Task to complete: Count the lines containing "Closed" in the entries underneath, and state that count without anything else.

-------- Dataset --------

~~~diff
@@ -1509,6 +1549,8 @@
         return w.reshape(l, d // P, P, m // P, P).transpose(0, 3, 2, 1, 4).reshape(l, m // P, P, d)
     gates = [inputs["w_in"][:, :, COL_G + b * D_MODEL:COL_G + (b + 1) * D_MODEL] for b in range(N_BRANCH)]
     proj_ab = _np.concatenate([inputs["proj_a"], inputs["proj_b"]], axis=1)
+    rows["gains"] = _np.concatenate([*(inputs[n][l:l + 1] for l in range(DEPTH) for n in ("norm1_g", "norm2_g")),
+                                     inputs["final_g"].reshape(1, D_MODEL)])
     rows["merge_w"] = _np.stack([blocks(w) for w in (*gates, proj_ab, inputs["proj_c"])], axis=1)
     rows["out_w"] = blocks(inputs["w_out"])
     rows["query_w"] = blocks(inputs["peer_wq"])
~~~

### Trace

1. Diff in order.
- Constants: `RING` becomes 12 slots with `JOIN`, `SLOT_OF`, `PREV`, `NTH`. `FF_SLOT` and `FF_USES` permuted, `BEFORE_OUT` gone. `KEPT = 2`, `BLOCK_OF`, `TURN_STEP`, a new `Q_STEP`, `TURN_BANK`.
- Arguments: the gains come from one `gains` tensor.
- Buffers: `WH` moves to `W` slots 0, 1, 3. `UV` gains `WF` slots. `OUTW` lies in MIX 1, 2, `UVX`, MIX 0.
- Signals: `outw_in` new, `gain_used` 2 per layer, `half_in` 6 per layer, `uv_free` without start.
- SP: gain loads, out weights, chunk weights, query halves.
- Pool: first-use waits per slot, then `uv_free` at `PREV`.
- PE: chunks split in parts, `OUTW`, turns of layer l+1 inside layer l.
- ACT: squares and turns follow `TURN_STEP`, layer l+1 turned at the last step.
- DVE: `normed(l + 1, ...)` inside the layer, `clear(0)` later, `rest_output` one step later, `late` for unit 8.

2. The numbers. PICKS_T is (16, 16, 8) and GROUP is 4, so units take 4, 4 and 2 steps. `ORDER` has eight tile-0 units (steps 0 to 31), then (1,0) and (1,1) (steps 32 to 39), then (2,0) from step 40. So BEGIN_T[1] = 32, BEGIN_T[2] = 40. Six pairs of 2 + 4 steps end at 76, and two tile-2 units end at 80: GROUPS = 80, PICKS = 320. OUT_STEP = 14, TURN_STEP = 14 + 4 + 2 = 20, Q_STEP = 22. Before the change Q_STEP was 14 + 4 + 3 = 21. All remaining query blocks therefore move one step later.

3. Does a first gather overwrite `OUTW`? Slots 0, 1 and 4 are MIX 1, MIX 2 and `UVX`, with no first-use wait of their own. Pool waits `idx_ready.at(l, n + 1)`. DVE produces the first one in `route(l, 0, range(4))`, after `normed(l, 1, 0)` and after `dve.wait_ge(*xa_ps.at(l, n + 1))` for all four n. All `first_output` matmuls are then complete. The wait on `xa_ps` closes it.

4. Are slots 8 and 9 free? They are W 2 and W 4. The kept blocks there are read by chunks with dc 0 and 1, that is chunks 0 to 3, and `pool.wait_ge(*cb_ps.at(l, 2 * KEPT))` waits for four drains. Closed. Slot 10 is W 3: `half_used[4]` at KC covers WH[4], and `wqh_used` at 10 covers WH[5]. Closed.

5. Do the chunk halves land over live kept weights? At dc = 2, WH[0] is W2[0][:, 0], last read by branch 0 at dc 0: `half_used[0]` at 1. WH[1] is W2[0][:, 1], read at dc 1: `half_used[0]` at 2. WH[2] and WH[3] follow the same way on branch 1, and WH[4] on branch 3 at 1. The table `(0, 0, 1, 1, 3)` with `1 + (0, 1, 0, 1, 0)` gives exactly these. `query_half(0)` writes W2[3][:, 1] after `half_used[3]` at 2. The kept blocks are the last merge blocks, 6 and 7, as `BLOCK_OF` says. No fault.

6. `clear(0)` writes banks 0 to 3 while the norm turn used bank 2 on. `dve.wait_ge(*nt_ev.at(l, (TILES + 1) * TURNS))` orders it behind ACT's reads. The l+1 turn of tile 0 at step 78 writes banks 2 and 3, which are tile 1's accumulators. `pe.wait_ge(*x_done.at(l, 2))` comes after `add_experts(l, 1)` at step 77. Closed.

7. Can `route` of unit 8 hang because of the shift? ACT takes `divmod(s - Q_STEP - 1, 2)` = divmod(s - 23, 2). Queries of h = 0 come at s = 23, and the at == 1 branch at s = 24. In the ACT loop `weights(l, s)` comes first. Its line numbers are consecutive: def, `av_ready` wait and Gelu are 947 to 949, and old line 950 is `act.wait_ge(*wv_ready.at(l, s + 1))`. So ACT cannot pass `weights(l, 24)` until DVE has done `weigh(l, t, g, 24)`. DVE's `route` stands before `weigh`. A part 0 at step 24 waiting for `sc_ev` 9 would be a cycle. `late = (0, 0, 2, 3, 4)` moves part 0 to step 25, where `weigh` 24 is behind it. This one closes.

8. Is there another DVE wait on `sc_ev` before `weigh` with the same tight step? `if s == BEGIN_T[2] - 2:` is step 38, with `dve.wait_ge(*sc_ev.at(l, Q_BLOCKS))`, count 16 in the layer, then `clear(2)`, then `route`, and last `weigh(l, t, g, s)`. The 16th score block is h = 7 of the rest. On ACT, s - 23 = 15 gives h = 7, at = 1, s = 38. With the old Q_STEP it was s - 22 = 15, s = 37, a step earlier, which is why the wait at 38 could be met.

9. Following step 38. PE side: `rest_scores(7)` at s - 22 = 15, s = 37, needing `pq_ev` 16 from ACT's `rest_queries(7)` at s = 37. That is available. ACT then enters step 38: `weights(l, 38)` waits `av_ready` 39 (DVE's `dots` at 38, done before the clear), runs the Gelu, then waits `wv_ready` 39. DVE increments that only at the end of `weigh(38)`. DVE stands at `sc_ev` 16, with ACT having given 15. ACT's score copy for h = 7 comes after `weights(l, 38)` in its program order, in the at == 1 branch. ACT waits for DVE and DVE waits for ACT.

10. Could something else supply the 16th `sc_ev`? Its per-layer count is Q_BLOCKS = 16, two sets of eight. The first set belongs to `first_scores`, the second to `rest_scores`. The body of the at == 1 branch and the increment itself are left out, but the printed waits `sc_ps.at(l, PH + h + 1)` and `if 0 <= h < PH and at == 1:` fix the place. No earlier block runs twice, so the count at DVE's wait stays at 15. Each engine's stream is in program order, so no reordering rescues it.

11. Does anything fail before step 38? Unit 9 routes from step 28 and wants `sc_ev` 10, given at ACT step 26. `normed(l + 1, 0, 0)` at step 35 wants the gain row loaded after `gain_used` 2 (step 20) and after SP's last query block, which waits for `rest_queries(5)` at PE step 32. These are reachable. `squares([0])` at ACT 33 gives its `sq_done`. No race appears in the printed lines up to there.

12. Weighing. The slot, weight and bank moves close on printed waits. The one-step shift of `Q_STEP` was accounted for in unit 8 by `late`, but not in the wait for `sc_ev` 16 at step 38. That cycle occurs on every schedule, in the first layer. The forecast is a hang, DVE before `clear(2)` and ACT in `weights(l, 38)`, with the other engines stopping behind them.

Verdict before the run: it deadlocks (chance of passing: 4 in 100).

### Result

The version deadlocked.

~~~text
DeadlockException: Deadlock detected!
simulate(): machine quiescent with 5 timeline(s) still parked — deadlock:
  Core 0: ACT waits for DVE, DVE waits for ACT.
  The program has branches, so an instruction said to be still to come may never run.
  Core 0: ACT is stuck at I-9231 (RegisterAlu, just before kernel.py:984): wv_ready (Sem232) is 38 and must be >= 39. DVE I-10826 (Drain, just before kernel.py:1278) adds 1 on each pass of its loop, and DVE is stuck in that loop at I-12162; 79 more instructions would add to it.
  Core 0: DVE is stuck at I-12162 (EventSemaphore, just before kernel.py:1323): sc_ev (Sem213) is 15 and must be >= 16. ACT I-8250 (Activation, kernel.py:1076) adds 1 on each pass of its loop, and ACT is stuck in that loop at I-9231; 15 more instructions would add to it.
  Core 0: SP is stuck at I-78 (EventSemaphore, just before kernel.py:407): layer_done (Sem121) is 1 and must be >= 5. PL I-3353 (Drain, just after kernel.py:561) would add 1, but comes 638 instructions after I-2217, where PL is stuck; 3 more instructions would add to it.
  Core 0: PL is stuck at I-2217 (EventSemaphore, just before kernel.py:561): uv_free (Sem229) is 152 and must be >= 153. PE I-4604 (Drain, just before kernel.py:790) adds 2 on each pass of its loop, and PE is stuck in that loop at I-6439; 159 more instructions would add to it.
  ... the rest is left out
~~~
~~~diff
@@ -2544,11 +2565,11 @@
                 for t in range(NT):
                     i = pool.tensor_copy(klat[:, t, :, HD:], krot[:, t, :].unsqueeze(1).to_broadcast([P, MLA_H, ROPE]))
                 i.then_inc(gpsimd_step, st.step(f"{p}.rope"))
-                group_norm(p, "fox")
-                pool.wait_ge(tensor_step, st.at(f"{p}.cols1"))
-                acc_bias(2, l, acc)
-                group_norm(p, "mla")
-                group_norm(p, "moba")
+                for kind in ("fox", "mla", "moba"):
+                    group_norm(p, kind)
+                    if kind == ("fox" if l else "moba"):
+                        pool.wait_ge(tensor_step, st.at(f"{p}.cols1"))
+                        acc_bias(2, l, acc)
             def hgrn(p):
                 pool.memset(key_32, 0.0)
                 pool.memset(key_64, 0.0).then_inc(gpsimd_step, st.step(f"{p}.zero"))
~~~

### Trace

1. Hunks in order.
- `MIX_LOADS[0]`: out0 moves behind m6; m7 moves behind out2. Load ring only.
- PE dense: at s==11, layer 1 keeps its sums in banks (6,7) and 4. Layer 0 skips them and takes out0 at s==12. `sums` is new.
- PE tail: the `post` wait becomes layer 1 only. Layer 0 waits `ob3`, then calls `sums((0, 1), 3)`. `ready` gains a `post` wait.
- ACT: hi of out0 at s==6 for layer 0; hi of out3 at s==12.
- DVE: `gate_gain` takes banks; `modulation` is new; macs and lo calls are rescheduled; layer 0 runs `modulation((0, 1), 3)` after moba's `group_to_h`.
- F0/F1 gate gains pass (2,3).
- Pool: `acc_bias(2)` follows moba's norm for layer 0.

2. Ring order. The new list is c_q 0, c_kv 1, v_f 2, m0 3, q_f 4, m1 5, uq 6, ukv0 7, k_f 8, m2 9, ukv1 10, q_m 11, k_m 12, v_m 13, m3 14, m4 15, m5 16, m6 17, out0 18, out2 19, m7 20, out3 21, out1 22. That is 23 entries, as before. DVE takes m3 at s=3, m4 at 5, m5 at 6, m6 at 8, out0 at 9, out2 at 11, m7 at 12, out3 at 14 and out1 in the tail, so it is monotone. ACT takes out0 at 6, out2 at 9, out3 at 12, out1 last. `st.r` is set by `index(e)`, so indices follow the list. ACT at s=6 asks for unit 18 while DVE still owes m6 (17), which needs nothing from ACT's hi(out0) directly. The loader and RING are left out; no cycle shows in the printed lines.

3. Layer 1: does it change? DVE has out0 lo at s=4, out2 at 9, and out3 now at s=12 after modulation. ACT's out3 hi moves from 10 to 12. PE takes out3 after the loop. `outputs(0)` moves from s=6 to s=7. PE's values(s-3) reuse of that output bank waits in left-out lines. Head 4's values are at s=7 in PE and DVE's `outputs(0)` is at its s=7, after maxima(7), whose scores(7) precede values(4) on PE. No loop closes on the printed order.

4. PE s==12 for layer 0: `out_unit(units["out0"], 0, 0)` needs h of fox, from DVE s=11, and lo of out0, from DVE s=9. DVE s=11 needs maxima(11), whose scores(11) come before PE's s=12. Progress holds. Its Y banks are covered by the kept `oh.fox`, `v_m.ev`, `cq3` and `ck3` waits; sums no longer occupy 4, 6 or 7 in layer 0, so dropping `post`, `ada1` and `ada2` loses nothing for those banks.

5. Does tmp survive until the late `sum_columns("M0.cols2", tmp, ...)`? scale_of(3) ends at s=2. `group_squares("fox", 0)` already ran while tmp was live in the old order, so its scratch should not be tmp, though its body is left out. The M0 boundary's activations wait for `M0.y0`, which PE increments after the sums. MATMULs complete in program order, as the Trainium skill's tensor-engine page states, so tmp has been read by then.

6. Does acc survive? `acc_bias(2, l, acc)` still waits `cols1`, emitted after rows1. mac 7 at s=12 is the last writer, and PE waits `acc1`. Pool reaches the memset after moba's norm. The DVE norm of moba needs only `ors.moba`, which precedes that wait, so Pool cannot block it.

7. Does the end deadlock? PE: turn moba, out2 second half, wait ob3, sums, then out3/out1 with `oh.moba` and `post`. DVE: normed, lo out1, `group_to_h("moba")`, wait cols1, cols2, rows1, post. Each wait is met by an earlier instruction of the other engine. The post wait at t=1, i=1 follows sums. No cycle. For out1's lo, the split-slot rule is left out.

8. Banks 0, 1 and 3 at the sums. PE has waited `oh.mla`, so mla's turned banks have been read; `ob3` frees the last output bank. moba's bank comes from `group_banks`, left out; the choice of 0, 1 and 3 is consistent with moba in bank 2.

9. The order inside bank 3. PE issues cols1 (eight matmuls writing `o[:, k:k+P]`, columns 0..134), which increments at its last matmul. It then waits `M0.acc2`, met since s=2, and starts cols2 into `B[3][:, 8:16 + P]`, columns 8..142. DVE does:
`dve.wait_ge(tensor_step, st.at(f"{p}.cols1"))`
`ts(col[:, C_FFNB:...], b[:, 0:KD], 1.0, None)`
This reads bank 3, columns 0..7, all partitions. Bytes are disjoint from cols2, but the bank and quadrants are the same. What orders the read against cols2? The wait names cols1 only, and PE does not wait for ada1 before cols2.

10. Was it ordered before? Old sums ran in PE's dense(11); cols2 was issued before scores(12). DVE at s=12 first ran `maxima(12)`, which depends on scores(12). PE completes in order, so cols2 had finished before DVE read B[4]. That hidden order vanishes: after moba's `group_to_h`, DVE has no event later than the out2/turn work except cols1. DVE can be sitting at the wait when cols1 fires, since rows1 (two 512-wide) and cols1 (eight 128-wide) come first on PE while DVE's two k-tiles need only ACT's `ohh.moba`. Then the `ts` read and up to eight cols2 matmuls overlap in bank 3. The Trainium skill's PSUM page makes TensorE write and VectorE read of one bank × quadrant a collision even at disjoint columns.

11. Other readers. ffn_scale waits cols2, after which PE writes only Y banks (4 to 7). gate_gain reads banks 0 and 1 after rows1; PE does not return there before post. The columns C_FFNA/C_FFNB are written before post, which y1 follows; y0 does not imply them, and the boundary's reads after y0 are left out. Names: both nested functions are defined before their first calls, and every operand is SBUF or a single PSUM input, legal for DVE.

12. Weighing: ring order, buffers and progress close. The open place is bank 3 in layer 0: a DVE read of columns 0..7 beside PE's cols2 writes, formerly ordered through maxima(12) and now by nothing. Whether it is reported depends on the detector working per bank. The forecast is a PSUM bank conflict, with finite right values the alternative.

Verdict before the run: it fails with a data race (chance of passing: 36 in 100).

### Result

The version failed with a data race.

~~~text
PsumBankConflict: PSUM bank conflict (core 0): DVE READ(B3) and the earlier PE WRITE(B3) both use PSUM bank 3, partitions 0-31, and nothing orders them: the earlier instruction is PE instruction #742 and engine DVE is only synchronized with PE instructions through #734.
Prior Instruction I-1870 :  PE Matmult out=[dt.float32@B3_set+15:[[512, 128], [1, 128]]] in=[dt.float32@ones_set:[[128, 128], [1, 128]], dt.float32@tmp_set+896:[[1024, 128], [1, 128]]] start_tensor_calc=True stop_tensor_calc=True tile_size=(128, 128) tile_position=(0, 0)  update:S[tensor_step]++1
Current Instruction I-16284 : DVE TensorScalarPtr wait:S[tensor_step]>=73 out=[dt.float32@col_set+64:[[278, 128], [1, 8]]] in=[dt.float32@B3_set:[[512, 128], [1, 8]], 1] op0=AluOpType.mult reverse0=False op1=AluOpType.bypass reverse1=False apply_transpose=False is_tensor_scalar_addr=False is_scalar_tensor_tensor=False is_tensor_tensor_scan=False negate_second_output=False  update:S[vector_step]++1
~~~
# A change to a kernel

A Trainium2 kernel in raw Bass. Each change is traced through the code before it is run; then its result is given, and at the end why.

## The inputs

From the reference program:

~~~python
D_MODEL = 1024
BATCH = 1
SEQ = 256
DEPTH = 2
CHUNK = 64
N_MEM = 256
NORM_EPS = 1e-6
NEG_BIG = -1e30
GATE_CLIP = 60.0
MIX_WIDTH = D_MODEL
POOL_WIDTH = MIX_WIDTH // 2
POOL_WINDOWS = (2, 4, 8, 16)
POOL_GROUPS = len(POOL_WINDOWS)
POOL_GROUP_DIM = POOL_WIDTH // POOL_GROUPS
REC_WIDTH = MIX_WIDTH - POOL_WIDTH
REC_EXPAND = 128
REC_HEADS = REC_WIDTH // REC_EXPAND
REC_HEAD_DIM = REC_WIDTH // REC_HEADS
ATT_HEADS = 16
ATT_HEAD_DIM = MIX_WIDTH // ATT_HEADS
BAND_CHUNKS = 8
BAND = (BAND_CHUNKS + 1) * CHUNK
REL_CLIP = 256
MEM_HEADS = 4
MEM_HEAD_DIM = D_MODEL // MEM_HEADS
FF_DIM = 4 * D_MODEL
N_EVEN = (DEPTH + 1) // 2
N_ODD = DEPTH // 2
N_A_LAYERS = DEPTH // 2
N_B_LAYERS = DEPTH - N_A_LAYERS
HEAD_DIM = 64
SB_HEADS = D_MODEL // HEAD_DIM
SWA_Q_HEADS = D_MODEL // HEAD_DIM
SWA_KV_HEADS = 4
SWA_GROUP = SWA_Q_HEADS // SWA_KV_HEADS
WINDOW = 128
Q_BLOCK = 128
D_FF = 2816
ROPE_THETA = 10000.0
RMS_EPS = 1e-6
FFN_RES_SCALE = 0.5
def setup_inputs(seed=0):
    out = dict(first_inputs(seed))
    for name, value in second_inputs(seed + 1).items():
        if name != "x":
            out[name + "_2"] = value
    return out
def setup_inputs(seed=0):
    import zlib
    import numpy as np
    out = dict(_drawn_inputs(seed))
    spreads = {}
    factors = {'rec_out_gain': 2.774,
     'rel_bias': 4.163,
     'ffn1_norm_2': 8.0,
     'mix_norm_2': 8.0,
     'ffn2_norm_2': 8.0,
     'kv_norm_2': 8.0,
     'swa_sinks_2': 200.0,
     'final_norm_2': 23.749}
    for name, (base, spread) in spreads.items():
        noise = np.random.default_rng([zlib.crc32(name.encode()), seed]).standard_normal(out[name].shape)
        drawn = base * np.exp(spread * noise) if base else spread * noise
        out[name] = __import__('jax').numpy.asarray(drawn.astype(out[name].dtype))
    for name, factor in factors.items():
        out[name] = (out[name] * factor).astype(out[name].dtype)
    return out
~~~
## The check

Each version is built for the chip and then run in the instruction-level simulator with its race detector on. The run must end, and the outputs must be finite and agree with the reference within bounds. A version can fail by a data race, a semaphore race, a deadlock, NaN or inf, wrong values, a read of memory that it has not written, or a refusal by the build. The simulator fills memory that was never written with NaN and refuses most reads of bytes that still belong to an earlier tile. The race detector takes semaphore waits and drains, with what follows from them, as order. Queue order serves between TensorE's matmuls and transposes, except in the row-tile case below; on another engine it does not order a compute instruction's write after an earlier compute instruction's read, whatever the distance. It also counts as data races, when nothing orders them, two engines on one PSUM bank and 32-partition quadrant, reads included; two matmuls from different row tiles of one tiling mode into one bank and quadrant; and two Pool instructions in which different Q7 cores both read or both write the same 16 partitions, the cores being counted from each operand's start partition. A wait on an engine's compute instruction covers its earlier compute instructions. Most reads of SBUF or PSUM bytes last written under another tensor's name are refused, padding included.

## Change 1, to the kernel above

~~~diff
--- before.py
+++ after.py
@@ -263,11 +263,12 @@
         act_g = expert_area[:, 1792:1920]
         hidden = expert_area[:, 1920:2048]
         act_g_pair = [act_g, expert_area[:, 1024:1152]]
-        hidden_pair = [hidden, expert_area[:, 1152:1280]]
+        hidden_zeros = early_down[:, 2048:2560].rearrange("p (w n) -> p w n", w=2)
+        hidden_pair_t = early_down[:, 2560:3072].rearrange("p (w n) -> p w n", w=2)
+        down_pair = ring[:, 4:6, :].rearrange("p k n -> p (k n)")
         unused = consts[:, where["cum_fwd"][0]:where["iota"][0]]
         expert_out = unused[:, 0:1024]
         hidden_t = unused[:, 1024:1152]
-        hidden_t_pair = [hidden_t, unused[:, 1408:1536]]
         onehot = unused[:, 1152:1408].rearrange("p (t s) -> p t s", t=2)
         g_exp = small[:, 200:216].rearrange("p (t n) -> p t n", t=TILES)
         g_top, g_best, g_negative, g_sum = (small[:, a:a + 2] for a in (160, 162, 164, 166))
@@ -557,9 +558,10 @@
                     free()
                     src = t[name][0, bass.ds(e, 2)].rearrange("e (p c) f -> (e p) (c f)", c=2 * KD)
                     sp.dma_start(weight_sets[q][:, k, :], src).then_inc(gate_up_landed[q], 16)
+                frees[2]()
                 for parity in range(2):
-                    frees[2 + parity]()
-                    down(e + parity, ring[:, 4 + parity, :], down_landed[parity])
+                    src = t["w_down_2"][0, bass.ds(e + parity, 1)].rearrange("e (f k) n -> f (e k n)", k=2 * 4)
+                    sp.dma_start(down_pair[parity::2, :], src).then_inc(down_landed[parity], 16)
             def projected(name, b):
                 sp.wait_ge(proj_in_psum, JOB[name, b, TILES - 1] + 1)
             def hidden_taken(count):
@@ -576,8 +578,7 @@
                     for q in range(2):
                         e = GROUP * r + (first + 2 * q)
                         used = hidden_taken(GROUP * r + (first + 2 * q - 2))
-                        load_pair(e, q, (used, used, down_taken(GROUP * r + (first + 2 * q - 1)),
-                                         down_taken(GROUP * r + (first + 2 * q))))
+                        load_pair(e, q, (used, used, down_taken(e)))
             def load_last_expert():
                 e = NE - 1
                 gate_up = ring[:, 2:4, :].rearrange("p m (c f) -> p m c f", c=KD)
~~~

--------

Task answer: 2